_Aim of the exercise_
Each entry that follows should be retyped exactly.

_Collected data_
= = = = =
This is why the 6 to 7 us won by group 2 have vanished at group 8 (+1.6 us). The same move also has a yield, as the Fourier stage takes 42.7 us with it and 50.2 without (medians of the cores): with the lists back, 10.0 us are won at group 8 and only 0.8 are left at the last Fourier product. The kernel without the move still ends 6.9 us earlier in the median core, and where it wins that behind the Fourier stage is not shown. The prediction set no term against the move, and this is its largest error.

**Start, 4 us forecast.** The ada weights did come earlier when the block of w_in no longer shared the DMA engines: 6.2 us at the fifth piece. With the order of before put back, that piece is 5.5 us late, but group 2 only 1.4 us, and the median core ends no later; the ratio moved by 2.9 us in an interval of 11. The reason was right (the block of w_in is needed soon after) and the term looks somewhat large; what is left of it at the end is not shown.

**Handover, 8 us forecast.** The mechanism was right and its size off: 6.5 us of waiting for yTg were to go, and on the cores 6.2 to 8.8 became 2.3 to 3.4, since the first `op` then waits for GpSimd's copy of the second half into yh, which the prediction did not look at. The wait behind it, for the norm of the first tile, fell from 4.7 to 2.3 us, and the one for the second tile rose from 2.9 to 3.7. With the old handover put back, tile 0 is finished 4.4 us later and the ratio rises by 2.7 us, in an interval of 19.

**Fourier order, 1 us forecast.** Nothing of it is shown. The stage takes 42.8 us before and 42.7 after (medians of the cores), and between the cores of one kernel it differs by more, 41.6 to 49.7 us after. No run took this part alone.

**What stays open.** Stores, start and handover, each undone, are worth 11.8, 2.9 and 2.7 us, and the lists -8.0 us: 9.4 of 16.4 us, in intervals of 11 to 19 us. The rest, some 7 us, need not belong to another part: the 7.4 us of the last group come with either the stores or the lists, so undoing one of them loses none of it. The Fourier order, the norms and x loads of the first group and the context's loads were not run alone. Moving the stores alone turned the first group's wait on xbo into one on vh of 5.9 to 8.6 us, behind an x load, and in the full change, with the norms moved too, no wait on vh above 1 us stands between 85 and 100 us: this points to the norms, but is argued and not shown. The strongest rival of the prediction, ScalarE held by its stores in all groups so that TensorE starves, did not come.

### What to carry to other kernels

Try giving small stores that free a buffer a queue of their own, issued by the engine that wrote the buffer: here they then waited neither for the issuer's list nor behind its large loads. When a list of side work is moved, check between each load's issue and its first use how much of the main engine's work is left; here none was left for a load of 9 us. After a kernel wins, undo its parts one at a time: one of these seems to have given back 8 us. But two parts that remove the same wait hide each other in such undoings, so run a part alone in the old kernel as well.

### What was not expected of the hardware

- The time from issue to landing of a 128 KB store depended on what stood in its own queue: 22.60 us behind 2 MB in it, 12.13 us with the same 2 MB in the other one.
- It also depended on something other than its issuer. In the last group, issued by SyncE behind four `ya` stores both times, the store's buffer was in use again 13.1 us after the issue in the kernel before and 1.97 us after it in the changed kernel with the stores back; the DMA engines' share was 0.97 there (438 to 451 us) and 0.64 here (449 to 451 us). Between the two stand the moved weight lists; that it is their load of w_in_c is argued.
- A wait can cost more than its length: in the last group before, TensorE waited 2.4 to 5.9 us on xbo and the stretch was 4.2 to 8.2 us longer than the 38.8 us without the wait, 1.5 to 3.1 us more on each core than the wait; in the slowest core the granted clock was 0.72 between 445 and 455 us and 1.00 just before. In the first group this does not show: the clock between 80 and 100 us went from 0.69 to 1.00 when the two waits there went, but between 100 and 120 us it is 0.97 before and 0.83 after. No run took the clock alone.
= = = = =
_Written answer_
This is why the 6 to 7 us won by group 2 have vanished at group 8 (+1.6 us). The same move also has a yield, as the Fourier stage takes 42.7 us with it and 50.2 without (medians of the cores): with the lists back, 10.0 us are won at group 8 and only 0.8 are left at the last Fourier product. The kernel without the move still ends 6.9 us earlier in the median core, and where it wins that behind the Fourier stage is not shown. The prediction set no term against the move, and this is its largest error.

**Start, 4 us forecast.** The ada weights did come earlier when the block of w_in no longer shared the DMA engines: 6.2 us at the fifth piece. With the order of before put back, that piece is 5.5 us late, but group 2 only 1.4 us, and the median core ends no later; the ratio moved by 2.9 us in an interval of 11. The reason was right (the block of w_in is needed soon after) and the term looks somewhat large; what is left of it at the end is not shown.

**Handover, 8 us forecast.** The mechanism was right and its size off: 6.5 us of waiting for yTg were to go, and on the cores 6.2 to 8.8 became 2.3 to 3.4, since the first `op` then waits for GpSimd's copy of the second half into yh, which the prediction did not look at. The wait behind it, for the norm of the first tile, fell from 4.7 to 2.3 us, and the one for the second tile rose from 2.9 to 3.7. With the old handover put back, tile 0 is finished 4.4 us later and the ratio rises by 2.7 us, in an interval of 19.

**Fourier order, 1 us forecast.** Nothing of it is shown. The stage takes 42.8 us before and 42.7 after (medians of the cores), and between the cores of one kernel it differs by more, 41.6 to 49.7 us after. No run took this part alone.

**What stays open.** Stores, start and handover, each undone, are worth 11.8, 2.9 and 2.7 us, and the lists -8.0 us: 9.4 of 16.4 us, in intervals of 11 to 19 us. The rest, some 7 us, need not belong to another part: the 7.4 us of the last group come with either the stores or the lists, so undoing one of them loses none of it. The Fourier order, the norms and x loads of the first group and the context's loads were not run alone. Moving the stores alone turned the first group's wait on xbo into one on vh of 5.9 to 8.6 us, behind an x load, and in the full change, with the norms moved too, no wait on vh above 1 us stands between 85 and 100 us: this points to the norms, but is argued and not shown. The strongest rival of the prediction, ScalarE held by its stores in all groups so that TensorE starves, did not come.

### What to carry to other kernels

Try giving small stores that free a buffer a queue of their own, issued by the engine that wrote the buffer: here they then waited neither for the issuer's list nor behind its large loads. When a list of side work is moved, check between each load's issue and its first use how much of the main engine's work is left; here none was left for a load of 9 us. After a kernel wins, undo its parts one at a time: one of these seems to have given back 8 us. But two parts that remove the same wait hide each other in such undoings, so run a part alone in the old kernel as well.

### What was not expected of the hardware

- The time from issue to landing of a 128 KB store depended on what stood in its own queue: 22.60 us behind 2 MB in it, 12.13 us with the same 2 MB in the other one.
- It also depended on something other than its issuer. In the last group, issued by SyncE behind four `ya` stores both times, the store's buffer was in use again 13.1 us after the issue in the kernel before and 1.97 us after it in the changed kernel with the stores back; the DMA engines' share was 0.97 there (438 to 451 us) and 0.64 here (449 to 451 us). Between the two stand the moved weight lists; that it is their load of w_in_c is argued.
- A wait can cost more than its length: in the last group before, TensorE waited 2.4 to 5.9 us on xbo and the stretch was 4.2 to 8.2 us longer than the 38.8 us without the wait, 1.5 to 3.1 us more on each core than the wait; in the slowest core the granted clock was 0.72 between 445 and 455 us and 1.00 just before. In the first group this does not show: the clock between 80 and 100 us went from 0.69 to 1.00 when the two waits there went, but between 100 and 120 us it is 0.97 before and 0.83 after. No run took the clock alone.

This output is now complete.